What you need to do
Write out exactly the lines of the entries below from the one holding "SB_W = SB_HEADS * SB_DH" to the one holding "sb_q_g: float32 [1, 64]", inclusive, and leave out all other lines.

Supplied material
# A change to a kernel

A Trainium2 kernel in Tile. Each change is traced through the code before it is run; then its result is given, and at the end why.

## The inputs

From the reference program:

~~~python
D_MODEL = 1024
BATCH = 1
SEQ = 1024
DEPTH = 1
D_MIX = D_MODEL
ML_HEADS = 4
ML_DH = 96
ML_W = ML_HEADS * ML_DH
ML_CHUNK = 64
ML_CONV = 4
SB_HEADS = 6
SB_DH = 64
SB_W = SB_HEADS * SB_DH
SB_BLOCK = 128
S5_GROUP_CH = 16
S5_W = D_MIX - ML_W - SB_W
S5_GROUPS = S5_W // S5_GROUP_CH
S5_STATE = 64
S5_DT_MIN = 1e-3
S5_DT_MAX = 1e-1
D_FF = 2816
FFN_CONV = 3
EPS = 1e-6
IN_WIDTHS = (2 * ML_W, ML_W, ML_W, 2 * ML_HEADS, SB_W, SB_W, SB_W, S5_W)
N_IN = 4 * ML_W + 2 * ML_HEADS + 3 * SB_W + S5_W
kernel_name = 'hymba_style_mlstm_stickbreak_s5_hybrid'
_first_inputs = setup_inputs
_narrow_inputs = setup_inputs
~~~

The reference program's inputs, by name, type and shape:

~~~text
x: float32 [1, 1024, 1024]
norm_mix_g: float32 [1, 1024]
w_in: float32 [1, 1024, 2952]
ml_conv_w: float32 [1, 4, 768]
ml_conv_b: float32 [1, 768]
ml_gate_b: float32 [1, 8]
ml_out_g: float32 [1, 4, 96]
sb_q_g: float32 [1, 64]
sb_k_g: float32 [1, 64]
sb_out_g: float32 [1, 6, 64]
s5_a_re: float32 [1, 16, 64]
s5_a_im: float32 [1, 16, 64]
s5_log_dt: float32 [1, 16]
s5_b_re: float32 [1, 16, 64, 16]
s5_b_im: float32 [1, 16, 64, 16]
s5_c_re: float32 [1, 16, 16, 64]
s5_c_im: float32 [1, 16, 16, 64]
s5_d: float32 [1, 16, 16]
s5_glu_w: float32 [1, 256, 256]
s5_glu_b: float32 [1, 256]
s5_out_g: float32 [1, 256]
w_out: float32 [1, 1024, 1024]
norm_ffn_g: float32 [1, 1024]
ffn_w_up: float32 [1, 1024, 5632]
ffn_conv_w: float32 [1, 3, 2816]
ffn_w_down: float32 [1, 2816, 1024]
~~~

Expected output
SB_W = SB_HEADS * SB_DH
SB_BLOCK = 128
S5_GROUP_CH = 16
S5_W = D_MIX - ML_W - SB_W
S5_GROUPS = S5_W // S5_GROUP_CH
S5_STATE = 64
S5_DT_MIN = 1e-3
S5_DT_MAX = 1e-1
D_FF = 2816
FFN_CONV = 3
EPS = 1e-6
IN_WIDTHS = (2 * ML_W, ML_W, ML_W, 2 * ML_HEADS, SB_W, SB_W, SB_W, S5_W)
N_IN = 4 * ML_W + 2 * ML_HEADS + 3 * SB_W + S5_W
kernel_name = 'hymba_style_mlstm_stickbreak_s5_hybrid'
_first_inputs = setup_inputs
_narrow_inputs = setup_inputs
~~~

The reference program's inputs, by name, type and shape:

~~~text
x: float32 [1, 1024, 1024]
norm_mix_g: float32 [1, 1024]
w_in: float32 [1, 1024, 2952]
ml_conv_w: float32 [1, 4, 768]
ml_conv_b: float32 [1, 768]
ml_gate_b: float32 [1, 8]
ml_out_g: float32 [1, 4, 96]
sb_q_g: float32 [1, 64]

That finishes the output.